▶ [Listed entries]
****

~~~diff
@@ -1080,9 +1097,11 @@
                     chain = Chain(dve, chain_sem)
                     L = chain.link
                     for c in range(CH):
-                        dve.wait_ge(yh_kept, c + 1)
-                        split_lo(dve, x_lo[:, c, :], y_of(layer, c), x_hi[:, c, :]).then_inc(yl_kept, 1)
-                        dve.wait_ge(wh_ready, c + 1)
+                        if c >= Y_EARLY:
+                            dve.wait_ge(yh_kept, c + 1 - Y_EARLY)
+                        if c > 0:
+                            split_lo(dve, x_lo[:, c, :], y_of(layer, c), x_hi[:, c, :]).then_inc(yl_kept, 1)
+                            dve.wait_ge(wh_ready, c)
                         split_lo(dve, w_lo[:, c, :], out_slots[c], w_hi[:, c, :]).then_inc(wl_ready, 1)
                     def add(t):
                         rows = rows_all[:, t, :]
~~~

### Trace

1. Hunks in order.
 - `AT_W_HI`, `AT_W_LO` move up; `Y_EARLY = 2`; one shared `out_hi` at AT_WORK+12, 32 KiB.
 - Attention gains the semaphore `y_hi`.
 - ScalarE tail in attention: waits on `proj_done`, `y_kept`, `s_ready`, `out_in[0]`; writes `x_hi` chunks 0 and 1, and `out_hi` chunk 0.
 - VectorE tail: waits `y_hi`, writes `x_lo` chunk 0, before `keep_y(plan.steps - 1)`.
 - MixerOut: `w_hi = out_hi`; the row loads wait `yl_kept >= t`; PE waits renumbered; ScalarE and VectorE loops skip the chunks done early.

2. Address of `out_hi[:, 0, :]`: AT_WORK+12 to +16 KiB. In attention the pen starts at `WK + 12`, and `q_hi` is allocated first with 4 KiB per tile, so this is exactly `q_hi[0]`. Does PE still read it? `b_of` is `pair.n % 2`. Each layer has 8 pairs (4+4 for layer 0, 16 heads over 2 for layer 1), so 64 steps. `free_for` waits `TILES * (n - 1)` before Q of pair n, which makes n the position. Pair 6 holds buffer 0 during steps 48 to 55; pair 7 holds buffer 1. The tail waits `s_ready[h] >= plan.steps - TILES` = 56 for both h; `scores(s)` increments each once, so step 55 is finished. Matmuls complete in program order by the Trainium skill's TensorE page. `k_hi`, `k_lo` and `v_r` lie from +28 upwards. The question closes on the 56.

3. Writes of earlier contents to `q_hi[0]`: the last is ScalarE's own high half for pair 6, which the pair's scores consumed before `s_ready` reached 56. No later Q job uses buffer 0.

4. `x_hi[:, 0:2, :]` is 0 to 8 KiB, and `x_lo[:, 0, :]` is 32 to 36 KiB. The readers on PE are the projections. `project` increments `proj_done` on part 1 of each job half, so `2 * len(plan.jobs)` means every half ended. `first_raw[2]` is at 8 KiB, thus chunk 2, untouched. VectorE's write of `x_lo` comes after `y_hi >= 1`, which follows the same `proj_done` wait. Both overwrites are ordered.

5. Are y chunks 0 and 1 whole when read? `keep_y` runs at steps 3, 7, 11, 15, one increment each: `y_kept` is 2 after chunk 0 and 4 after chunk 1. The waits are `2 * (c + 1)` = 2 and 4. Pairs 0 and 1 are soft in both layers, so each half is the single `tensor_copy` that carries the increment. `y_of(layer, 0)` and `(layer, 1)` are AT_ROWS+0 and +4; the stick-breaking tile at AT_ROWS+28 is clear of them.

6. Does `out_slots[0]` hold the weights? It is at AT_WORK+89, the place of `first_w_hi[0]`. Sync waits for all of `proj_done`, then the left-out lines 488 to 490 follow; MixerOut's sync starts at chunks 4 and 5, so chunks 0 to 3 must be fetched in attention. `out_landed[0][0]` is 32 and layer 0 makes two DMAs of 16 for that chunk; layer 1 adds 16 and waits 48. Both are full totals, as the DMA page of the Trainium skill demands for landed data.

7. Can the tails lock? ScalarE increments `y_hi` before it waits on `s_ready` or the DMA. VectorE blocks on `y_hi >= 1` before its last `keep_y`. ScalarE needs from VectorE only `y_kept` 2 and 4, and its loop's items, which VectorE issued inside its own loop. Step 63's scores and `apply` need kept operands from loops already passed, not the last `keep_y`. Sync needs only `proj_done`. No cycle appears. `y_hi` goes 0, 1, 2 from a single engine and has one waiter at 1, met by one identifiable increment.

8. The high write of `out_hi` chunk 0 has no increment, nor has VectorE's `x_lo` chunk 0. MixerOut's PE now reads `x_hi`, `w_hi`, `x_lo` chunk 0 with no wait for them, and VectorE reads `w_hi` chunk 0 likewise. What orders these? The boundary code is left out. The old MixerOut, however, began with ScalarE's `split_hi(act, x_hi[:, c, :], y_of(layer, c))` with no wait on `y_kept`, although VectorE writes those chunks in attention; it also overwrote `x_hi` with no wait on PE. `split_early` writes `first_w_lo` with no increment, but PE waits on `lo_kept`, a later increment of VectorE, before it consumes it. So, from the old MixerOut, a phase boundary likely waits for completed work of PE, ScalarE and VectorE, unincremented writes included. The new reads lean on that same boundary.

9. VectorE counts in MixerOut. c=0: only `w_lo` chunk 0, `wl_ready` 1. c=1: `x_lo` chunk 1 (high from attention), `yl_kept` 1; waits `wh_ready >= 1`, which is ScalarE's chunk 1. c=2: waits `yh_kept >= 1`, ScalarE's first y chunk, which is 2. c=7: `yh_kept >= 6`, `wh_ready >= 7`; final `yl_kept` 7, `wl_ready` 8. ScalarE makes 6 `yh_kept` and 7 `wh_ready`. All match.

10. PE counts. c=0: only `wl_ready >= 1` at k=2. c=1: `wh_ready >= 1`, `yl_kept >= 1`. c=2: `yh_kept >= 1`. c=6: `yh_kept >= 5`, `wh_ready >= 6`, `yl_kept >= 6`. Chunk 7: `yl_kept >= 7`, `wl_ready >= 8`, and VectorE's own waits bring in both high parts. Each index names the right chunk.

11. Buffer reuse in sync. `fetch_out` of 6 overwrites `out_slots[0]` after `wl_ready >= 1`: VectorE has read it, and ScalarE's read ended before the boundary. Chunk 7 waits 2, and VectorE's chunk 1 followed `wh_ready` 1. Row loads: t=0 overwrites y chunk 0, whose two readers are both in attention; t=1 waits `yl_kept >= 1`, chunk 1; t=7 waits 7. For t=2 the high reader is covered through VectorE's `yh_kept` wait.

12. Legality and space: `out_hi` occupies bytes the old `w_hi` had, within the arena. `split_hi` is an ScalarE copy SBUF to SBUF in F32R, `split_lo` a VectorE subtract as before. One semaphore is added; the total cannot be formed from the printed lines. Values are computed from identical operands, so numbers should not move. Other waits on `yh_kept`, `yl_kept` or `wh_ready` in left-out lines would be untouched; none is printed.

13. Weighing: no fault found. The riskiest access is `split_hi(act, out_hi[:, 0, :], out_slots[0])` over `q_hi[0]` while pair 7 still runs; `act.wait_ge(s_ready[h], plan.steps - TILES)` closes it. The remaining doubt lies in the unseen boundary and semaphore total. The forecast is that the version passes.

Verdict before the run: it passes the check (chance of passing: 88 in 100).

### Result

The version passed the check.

****

In the material, find each line with the word "version" and list it.

▶ [Solved exercise]
13. Weighing: no fault found. The riskiest access is `split_hi(act, out_hi[:, 0, :], out_slots[0])` over `q_hi[0]` while pair 7 still runs; `act.wait_ge(s_ready[h], plan.steps - TILES)` closes it. The remaining doubt lies in the unseen boundary and semaphore total. The forecast is that the version passes.
The version passed the check.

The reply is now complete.